Task requirements
Only lines that contain the word "undoes" are to be returned from the data below.
Content starts
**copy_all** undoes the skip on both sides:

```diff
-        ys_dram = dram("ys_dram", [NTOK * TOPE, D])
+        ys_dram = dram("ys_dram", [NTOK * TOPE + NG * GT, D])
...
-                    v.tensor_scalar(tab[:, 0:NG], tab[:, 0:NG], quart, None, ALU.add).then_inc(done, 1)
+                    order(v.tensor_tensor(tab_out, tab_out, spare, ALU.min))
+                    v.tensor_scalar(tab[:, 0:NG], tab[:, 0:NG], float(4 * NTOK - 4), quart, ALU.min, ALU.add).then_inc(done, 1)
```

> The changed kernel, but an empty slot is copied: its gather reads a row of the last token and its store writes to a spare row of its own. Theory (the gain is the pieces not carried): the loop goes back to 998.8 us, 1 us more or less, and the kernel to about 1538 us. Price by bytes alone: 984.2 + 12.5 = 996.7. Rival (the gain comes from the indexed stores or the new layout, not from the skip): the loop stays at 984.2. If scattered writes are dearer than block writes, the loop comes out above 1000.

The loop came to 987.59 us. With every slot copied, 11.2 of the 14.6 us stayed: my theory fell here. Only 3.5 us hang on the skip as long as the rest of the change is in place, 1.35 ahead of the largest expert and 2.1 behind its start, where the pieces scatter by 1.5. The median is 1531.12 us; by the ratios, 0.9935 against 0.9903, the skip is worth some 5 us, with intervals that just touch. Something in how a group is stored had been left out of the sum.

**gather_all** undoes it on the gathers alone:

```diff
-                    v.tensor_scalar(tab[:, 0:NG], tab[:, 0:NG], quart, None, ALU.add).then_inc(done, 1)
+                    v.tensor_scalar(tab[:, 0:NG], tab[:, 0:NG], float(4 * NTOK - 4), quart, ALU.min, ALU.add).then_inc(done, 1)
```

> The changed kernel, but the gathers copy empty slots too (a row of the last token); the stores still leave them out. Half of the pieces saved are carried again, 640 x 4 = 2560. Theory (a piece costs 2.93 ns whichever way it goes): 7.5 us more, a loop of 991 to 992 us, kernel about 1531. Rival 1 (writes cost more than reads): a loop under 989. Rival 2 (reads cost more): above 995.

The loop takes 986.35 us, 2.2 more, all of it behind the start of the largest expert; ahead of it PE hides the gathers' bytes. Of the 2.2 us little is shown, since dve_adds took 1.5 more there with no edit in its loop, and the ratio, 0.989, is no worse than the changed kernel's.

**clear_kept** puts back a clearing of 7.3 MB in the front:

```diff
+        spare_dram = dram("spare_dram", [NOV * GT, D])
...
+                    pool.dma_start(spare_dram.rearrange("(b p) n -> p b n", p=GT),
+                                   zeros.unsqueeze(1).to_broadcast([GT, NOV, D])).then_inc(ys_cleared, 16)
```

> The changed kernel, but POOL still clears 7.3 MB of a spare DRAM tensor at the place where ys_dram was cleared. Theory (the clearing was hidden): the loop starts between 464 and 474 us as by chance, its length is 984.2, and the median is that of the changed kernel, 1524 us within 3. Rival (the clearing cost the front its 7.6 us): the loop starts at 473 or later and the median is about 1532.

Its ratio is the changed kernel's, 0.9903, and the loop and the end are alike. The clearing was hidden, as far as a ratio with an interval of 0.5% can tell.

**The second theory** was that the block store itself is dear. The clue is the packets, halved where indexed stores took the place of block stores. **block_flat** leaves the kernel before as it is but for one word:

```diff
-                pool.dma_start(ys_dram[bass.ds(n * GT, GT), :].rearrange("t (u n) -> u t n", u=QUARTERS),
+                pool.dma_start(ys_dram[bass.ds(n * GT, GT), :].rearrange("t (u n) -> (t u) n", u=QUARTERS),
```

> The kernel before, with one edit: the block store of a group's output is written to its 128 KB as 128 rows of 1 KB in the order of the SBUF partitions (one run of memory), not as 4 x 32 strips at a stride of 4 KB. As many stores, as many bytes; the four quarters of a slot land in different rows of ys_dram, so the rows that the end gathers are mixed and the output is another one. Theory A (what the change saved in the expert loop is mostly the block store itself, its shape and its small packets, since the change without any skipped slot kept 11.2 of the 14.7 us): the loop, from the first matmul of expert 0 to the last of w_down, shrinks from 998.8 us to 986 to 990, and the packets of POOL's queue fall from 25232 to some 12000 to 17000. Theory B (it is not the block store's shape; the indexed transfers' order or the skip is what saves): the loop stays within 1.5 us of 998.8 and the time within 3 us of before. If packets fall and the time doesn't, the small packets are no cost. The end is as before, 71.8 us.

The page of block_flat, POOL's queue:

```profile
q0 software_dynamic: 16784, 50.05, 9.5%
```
Content ends
Expected output
**copy_all** undoes the skip on both sides:
**gather_all** undoes it on the gathers alone:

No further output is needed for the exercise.